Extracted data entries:
..........

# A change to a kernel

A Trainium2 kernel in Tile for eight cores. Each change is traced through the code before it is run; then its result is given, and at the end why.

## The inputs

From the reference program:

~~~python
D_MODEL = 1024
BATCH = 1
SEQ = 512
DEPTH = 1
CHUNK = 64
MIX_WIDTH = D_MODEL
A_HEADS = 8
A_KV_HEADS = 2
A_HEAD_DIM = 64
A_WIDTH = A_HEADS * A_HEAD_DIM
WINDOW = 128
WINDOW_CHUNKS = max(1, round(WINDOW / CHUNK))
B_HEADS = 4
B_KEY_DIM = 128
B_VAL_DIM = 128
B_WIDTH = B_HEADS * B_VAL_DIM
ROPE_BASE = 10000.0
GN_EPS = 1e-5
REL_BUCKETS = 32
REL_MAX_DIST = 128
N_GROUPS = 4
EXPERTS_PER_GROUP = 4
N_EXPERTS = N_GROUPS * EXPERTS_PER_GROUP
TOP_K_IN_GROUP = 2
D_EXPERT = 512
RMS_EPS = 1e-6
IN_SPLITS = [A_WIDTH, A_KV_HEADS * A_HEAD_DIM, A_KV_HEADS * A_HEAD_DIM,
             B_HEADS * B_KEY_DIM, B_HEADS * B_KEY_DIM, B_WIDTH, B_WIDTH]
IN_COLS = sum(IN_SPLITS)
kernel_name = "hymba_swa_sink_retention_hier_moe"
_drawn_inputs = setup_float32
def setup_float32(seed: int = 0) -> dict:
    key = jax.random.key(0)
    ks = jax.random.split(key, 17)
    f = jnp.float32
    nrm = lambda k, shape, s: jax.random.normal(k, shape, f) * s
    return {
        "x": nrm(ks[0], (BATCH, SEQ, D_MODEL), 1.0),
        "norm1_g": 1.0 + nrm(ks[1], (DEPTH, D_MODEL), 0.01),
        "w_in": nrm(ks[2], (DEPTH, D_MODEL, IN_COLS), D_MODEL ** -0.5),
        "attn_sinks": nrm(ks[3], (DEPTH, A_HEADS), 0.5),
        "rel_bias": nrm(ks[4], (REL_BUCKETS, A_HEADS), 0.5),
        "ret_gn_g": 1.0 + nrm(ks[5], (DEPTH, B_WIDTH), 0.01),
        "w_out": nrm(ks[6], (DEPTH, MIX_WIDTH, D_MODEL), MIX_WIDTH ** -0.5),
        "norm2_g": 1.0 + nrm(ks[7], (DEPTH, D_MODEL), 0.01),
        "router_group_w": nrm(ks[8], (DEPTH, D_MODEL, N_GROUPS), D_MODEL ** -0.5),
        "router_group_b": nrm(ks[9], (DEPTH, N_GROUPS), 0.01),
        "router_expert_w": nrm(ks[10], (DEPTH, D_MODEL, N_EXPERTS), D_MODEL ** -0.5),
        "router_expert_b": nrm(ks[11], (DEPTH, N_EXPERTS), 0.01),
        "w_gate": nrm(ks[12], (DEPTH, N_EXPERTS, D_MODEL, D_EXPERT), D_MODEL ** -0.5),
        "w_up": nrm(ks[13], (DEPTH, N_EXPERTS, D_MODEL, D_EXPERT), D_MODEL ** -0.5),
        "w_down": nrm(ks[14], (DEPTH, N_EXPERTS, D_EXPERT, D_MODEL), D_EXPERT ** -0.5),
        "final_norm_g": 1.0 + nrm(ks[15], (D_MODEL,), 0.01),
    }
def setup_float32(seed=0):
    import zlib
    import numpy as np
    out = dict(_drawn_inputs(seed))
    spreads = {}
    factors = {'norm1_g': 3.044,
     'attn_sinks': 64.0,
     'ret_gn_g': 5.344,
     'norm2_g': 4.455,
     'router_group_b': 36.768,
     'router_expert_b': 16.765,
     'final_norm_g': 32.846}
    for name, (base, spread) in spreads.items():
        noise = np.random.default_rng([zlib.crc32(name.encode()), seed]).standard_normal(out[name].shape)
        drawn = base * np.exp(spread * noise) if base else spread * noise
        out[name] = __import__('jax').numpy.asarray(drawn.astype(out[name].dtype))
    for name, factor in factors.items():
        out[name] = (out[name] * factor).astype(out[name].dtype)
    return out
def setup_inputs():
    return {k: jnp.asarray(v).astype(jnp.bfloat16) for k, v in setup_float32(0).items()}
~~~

..........

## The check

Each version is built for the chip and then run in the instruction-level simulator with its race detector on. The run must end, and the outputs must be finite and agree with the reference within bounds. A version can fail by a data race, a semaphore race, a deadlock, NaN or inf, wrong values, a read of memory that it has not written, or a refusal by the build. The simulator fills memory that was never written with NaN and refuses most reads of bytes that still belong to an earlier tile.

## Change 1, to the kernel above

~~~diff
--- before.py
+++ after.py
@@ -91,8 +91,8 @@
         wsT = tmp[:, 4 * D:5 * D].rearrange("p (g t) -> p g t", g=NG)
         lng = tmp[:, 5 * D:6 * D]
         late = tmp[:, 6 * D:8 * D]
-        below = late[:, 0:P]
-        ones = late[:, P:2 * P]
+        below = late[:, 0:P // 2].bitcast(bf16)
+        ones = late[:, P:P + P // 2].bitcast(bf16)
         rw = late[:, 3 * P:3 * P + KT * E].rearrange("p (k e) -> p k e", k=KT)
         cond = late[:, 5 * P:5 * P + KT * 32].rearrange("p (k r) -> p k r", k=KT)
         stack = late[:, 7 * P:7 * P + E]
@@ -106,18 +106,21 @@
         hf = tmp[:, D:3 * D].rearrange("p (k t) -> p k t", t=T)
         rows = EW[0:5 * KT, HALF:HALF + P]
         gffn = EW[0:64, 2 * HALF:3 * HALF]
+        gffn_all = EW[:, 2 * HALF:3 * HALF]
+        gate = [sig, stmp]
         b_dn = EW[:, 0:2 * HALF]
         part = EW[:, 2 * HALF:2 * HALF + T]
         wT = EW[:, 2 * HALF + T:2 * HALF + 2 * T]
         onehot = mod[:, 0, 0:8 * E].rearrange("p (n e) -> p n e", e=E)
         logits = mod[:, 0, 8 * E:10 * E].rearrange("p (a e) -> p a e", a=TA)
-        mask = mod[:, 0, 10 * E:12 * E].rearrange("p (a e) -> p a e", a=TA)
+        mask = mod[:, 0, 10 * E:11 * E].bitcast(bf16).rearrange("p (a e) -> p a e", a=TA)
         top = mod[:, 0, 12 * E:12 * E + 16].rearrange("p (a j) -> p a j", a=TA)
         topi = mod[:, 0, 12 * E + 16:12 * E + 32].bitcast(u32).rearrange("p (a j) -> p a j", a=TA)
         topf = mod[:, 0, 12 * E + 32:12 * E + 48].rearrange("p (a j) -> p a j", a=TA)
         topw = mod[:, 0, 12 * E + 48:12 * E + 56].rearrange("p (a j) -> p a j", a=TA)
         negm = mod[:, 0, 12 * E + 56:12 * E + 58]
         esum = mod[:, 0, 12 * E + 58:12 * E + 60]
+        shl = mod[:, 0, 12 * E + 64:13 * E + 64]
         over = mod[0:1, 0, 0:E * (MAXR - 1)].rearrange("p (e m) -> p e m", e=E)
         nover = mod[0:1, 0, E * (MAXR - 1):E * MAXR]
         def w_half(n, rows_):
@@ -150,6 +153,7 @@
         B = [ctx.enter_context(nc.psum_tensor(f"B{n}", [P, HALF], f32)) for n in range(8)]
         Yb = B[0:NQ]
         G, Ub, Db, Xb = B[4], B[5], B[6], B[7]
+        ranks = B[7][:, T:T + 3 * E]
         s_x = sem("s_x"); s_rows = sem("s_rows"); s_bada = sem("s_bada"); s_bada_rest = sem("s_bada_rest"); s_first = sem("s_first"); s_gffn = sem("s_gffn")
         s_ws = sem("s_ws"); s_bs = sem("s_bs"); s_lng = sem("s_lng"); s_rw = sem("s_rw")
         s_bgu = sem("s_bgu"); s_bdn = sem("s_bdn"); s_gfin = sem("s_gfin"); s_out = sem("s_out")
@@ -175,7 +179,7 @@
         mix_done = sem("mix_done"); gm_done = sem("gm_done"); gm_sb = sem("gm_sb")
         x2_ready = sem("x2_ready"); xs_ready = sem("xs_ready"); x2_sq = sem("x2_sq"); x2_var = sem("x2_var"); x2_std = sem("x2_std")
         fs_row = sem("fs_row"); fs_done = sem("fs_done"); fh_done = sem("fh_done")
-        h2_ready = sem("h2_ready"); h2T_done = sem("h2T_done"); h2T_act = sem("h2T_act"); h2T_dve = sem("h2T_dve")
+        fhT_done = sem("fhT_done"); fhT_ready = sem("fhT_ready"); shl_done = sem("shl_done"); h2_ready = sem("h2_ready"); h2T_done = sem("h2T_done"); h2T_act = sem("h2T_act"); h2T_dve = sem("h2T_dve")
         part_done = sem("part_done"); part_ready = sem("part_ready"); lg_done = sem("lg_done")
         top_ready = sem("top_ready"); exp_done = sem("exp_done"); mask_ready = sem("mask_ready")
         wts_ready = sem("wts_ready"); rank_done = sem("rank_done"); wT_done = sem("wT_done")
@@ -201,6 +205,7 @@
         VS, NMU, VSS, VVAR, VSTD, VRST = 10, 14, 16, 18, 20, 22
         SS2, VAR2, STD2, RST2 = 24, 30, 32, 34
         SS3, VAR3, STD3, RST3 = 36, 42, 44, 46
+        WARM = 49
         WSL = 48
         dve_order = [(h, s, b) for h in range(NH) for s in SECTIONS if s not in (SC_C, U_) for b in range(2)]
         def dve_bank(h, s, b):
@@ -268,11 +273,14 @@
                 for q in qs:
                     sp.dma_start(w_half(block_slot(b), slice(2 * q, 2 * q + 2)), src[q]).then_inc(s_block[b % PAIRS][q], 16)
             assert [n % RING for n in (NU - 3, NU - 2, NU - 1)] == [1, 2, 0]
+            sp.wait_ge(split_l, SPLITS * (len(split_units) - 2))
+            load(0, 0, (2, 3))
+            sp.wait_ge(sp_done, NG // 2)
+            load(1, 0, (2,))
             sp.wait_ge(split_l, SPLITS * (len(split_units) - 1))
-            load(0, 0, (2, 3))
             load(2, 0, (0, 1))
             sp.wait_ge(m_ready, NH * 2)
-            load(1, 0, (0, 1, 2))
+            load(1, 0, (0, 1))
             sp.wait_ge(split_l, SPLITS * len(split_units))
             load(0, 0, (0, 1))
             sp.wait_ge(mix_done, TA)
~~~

..........

What is needed: Write down again, exactly as given, only the lines above that fall from the line with "b_dn = EW[:, 0:2 * HALF]" to the line with "B[7][:, T:T + 3 * E]", inclusive.

Solution below:
         b_dn = EW[:, 0:2 * HALF]
         part = EW[:, 2 * HALF:2 * HALF + T]
         wT = EW[:, 2 * HALF + T:2 * HALF + 2 * T]
         onehot = mod[:, 0, 0:8 * E].rearrange("p (n e) -> p n e", e=E)
         logits = mod[:, 0, 8 * E:10 * E].rearrange("p (a e) -> p a e", a=TA)
-        mask = mod[:, 0, 10 * E:12 * E].rearrange("p (a e) -> p a e", a=TA)
+        mask = mod[:, 0, 10 * E:11 * E].bitcast(bf16).rearrange("p (a e) -> p a e", a=TA)
         top = mod[:, 0, 12 * E:12 * E + 16].rearrange("p (a j) -> p a j", a=TA)
         topi = mod[:, 0, 12 * E + 16:12 * E + 32].bitcast(u32).rearrange("p (a j) -> p a j", a=TA)
         topf = mod[:, 0, 12 * E + 32:12 * E + 48].rearrange("p (a j) -> p a j", a=TA)
         topw = mod[:, 0, 12 * E + 48:12 * E + 56].rearrange("p (a j) -> p a j", a=TA)
         negm = mod[:, 0, 12 * E + 56:12 * E + 58]
         esum = mod[:, 0, 12 * E + 58:12 * E + 60]
+        shl = mod[:, 0, 12 * E + 64:13 * E + 64]
         over = mod[0:1, 0, 0:E * (MAXR - 1)].rearrange("p (e m) -> p e m", e=E)
         nover = mod[0:1, 0, E * (MAXR - 1):E * MAXR]
         def w_half(n, rows_):
@@ -150,6 +153,7 @@
         B = [ctx.enter_context(nc.psum_tensor(f"B{n}", [P, HALF], f32)) for n in range(8)]
         Yb = B[0:NQ]
         G, Ub, Db, Xb = B[4], B[5], B[6], B[7]
+        ranks = B[7][:, T:T + 3 * E]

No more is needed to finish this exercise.